**TASK BRIEF:**
Copy all of the data below without altering a single line.

**EXTRACTED ENTRIES:**
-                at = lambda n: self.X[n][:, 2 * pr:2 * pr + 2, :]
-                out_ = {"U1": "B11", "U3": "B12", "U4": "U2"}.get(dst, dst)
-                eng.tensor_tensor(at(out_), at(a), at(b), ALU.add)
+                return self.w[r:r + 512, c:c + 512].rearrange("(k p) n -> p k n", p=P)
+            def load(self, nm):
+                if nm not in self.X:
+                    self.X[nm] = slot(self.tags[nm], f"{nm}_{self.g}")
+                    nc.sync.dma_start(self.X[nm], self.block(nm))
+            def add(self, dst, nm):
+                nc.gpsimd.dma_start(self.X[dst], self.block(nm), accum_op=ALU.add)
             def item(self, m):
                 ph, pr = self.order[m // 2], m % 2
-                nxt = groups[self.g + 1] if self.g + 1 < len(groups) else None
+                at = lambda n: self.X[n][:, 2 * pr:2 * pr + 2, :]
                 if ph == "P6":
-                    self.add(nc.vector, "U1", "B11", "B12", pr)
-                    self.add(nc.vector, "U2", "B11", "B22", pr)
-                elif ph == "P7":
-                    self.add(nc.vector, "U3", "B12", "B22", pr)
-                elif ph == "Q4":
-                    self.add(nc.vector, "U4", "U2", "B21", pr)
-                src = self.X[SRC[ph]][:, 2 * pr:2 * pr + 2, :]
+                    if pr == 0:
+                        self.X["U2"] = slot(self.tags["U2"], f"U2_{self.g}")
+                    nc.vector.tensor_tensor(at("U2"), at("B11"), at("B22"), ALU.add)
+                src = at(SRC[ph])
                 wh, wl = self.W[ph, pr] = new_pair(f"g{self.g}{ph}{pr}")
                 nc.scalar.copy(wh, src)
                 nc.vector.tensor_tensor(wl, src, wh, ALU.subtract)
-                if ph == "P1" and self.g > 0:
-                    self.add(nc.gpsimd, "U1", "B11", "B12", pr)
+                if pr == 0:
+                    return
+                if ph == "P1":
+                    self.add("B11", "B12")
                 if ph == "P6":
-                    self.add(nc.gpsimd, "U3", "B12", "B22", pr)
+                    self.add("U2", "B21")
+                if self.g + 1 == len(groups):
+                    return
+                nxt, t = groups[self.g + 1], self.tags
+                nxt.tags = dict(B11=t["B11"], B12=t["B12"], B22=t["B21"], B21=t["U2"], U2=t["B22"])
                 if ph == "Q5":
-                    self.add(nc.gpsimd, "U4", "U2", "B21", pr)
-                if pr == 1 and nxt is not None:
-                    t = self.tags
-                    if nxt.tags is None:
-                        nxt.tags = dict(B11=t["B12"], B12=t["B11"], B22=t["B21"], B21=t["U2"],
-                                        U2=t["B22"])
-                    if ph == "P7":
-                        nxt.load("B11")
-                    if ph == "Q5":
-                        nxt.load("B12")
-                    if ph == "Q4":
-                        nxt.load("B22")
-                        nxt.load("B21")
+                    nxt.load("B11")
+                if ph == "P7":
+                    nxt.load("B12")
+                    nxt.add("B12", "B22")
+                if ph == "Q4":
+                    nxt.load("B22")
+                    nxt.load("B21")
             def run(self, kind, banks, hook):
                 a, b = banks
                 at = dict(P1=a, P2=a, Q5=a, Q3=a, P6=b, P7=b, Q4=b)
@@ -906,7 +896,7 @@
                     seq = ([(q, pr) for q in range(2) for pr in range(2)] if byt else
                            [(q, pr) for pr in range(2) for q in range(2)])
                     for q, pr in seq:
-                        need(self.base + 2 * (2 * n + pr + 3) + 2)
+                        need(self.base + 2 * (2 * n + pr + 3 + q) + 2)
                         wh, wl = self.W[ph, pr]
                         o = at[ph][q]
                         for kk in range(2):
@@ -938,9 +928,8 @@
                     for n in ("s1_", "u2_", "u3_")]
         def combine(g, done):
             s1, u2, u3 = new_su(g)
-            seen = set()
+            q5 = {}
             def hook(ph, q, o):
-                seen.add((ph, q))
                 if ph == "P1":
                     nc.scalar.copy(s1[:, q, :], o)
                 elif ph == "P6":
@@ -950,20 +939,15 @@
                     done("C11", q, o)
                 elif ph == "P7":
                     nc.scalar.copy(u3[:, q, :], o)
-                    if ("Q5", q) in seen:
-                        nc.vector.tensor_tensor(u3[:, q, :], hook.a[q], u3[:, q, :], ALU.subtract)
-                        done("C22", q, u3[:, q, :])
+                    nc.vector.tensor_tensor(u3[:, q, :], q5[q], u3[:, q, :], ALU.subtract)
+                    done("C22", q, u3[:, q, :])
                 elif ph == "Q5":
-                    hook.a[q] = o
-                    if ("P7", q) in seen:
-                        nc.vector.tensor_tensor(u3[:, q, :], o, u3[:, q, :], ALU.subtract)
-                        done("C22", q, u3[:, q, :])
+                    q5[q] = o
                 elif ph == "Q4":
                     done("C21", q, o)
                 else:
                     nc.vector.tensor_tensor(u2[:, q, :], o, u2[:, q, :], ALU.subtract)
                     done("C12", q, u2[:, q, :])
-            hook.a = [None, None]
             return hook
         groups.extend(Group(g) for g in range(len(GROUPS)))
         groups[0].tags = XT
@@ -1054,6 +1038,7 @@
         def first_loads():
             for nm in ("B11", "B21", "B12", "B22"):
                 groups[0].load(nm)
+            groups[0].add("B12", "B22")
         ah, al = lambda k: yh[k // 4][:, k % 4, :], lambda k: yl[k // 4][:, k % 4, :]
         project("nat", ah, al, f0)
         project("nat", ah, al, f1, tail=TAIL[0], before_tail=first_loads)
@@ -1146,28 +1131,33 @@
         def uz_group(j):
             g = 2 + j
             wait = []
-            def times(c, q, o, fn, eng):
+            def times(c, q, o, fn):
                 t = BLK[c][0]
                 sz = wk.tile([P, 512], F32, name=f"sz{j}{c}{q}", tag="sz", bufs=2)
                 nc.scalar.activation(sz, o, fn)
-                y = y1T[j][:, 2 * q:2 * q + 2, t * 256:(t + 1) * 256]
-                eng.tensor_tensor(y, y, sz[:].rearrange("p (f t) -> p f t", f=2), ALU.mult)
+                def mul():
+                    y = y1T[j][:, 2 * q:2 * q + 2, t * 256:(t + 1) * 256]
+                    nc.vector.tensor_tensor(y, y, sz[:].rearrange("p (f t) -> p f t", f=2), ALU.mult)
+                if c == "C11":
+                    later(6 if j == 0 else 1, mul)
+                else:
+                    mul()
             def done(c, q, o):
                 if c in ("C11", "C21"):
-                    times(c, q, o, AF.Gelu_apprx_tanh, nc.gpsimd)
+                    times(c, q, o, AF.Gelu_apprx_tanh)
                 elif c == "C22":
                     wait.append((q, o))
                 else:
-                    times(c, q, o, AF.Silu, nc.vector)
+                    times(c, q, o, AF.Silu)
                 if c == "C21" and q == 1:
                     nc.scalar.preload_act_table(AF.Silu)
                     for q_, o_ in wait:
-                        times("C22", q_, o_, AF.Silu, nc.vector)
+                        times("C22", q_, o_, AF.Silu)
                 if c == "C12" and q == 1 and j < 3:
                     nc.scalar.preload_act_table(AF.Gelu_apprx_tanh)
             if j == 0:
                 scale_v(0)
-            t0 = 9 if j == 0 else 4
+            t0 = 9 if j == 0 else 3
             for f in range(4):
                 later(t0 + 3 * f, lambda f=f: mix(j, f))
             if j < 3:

**EXERCISE OUTPUT:**
-                at = lambda n: self.X[n][:, 2 * pr:2 * pr + 2, :]
-                out_ = {"U1": "B11", "U3": "B12", "U4": "U2"}.get(dst, dst)
-                eng.tensor_tensor(at(out_), at(a), at(b), ALU.add)
+                return self.w[r:r + 512, c:c + 512].rearrange("(k p) n -> p k n", p=P)
+            def load(self, nm):
+                if nm not in self.X:
+                    self.X[nm] = slot(self.tags[nm], f"{nm}_{self.g}")
+                    nc.sync.dma_start(self.X[nm], self.block(nm))
+            def add(self, dst, nm):
+                nc.gpsimd.dma_start(self.X[dst], self.block(nm), accum_op=ALU.add)
             def item(self, m):
                 ph, pr = self.order[m // 2], m % 2
-                nxt = groups[self.g + 1] if self.g + 1 < len(groups) else None
+                at = lambda n: self.X[n][:, 2 * pr:2 * pr + 2, :]
                 if ph == "P6":
-                    self.add(nc.vector, "U1", "B11", "B12", pr)
-                    self.add(nc.vector, "U2", "B11", "B22", pr)
-                elif ph == "P7":
-                    self.add(nc.vector, "U3", "B12", "B22", pr)
-                elif ph == "Q4":
-                    self.add(nc.vector, "U4", "U2", "B21", pr)
-                src = self.X[SRC[ph]][:, 2 * pr:2 * pr + 2, :]
+                    if pr == 0:
+                        self.X["U2"] = slot(self.tags["U2"], f"U2_{self.g}")
+                    nc.vector.tensor_tensor(at("U2"), at("B11"), at("B22"), ALU.add)
+                src = at(SRC[ph])
                 wh, wl = self.W[ph, pr] = new_pair(f"g{self.g}{ph}{pr}")
                 nc.scalar.copy(wh, src)
                 nc.vector.tensor_tensor(wl, src, wh, ALU.subtract)
-                if ph == "P1" and self.g > 0:
-                    self.add(nc.gpsimd, "U1", "B11", "B12", pr)
+                if pr == 0:
+                    return
+                if ph == "P1":
+                    self.add("B11", "B12")
                 if ph == "P6":
-                    self.add(nc.gpsimd, "U3", "B12", "B22", pr)
+                    self.add("U2", "B21")
+                if self.g + 1 == len(groups):
+                    return
+                nxt, t = groups[self.g + 1], self.tags
+                nxt.tags = dict(B11=t["B11"], B12=t["B12"], B22=t["B21"], B21=t["U2"], U2=t["B22"])
                 if ph == "Q5":
-                    self.add(nc.gpsimd, "U4", "U2", "B21", pr)
-                if pr == 1 and nxt is not None:
-                    t = self.tags
-                    if nxt.tags is None:
-                        nxt.tags = dict(B11=t["B12"], B12=t["B11"], B22=t["B21"], B21=t["U2"],
-                                        U2=t["B22"])
-                    if ph == "P7":
-                        nxt.load("B11")
-                    if ph == "Q5":
-                        nxt.load("B12")
-                    if ph == "Q4":
-                        nxt.load("B22")
-                        nxt.load("B21")
+                    nxt.load("B11")
+                if ph == "P7":
+                    nxt.load("B12")
+                    nxt.add("B12", "B22")
+                if ph == "Q4":
+                    nxt.load("B22")
+                    nxt.load("B21")
             def run(self, kind, banks, hook):
                 a, b = banks
                 at = dict(P1=a, P2=a, Q5=a, Q3=a, P6=b, P7=b, Q4=b)
@@ -906,7 +896,7 @@
                     seq = ([(q, pr) for q in range(2) for pr in range(2)] if byt else
                            [(q, pr) for pr in range(2) for q in range(2)])
                     for q, pr in seq:
-                        need(self.base + 2 * (2 * n + pr + 3) + 2)
+                        need(self.base + 2 * (2 * n + pr + 3 + q) + 2)
                         wh, wl = self.W[ph, pr]
                         o = at[ph][q]
                         for kk in range(2):
@@ -938,9 +928,8 @@
                     for n in ("s1_", "u2_", "u3_")]
         def combine(g, done):
             s1, u2, u3 = new_su(g)
-            seen = set()
+            q5 = {}
             def hook(ph, q, o):
-                seen.add((ph, q))
                 if ph == "P1":
                     nc.scalar.copy(s1[:, q, :], o)
                 elif ph == "P6":
@@ -950,20 +939,15 @@
                     done("C11", q, o)
                 elif ph == "P7":
                     nc.scalar.copy(u3[:, q, :], o)
-                    if ("Q5", q) in seen:
-                        nc.vector.tensor_tensor(u3[:, q, :], hook.a[q], u3[:, q, :], ALU.subtract)
-                        done("C22", q, u3[:, q, :])
+                    nc.vector.tensor_tensor(u3[:, q, :], q5[q], u3[:, q, :], ALU.subtract)
+                    done("C22", q, u3[:, q, :])
                 elif ph == "Q5":
-                    hook.a[q] = o
-                    if ("P7", q) in seen:
-                        nc.vector.tensor_tensor(u3[:, q, :], o, u3[:, q, :], ALU.subtract)
-                        done("C22", q, u3[:, q, :])
+                    q5[q] = o
                 elif ph == "Q4":
                     done("C21", q, o)
                 else:
                     nc.vector.tensor_tensor(u2[:, q, :], o, u2[:, q, :], ALU.subtract)
                     done("C12", q, u2[:, q, :])
-            hook.a = [None, None]
             return hook
         groups.extend(Group(g) for g in range(len(GROUPS)))
         groups[0].tags = XT
@@ -1054,6 +1038,7 @@
         def first_loads():
             for nm in ("B11", "B21", "B12", "B22"):
                 groups[0].load(nm)
+            groups[0].add("B12", "B22")
         ah, al = lambda k: yh[k // 4][:, k % 4, :], lambda k: yl[k // 4][:, k % 4, :]
         project("nat", ah, al, f0)
         project("nat", ah, al, f1, tail=TAIL[0], before_tail=first_loads)
@@ -1146,28 +1131,33 @@
         def uz_group(j):
             g = 2 + j
             wait = []
-            def times(c, q, o, fn, eng):
+            def times(c, q, o, fn):
                 t = BLK[c][0]
                 sz = wk.tile([P, 512], F32, name=f"sz{j}{c}{q}", tag="sz", bufs=2)
                 nc.scalar.activation(sz, o, fn)
-                y = y1T[j][:, 2 * q:2 * q + 2, t * 256:(t + 1) * 256]
-                eng.tensor_tensor(y, y, sz[:].rearrange("p (f t) -> p f t", f=2), ALU.mult)
+                def mul():
+                    y = y1T[j][:, 2 * q:2 * q + 2, t * 256:(t + 1) * 256]
+                    nc.vector.tensor_tensor(y, y, sz[:].rearrange("p (f t) -> p f t", f=2), ALU.mult)
+                if c == "C11":
+                    later(6 if j == 0 else 1, mul)
+                else:
+                    mul()
             def done(c, q, o):
                 if c in ("C11", "C21"):
-                    times(c, q, o, AF.Gelu_apprx_tanh, nc.gpsimd)
+                    times(c, q, o, AF.Gelu_apprx_tanh)
                 elif c == "C22":
                     wait.append((q, o))
                 else:
-                    times(c, q, o, AF.Silu, nc.vector)
+                    times(c, q, o, AF.Silu)
                 if c == "C21" and q == 1:
                     nc.scalar.preload_act_table(AF.Silu)
                     for q_, o_ in wait:
-                        times("C22", q_, o_, AF.Silu, nc.vector)
+                        times("C22", q_, o_, AF.Silu)
                 if c == "C12" and q == 1 and j < 3:
                     nc.scalar.preload_act_table(AF.Gelu_apprx_tanh)
             if j == 0:
                 scale_v(0)
-            t0 = 9 if j == 0 else 4
+            t0 = 9 if j == 0 else 3
             for f in range(4):
                 later(t0 + 3 * f, lambda f=f: mix(j, f))
             if j < 3:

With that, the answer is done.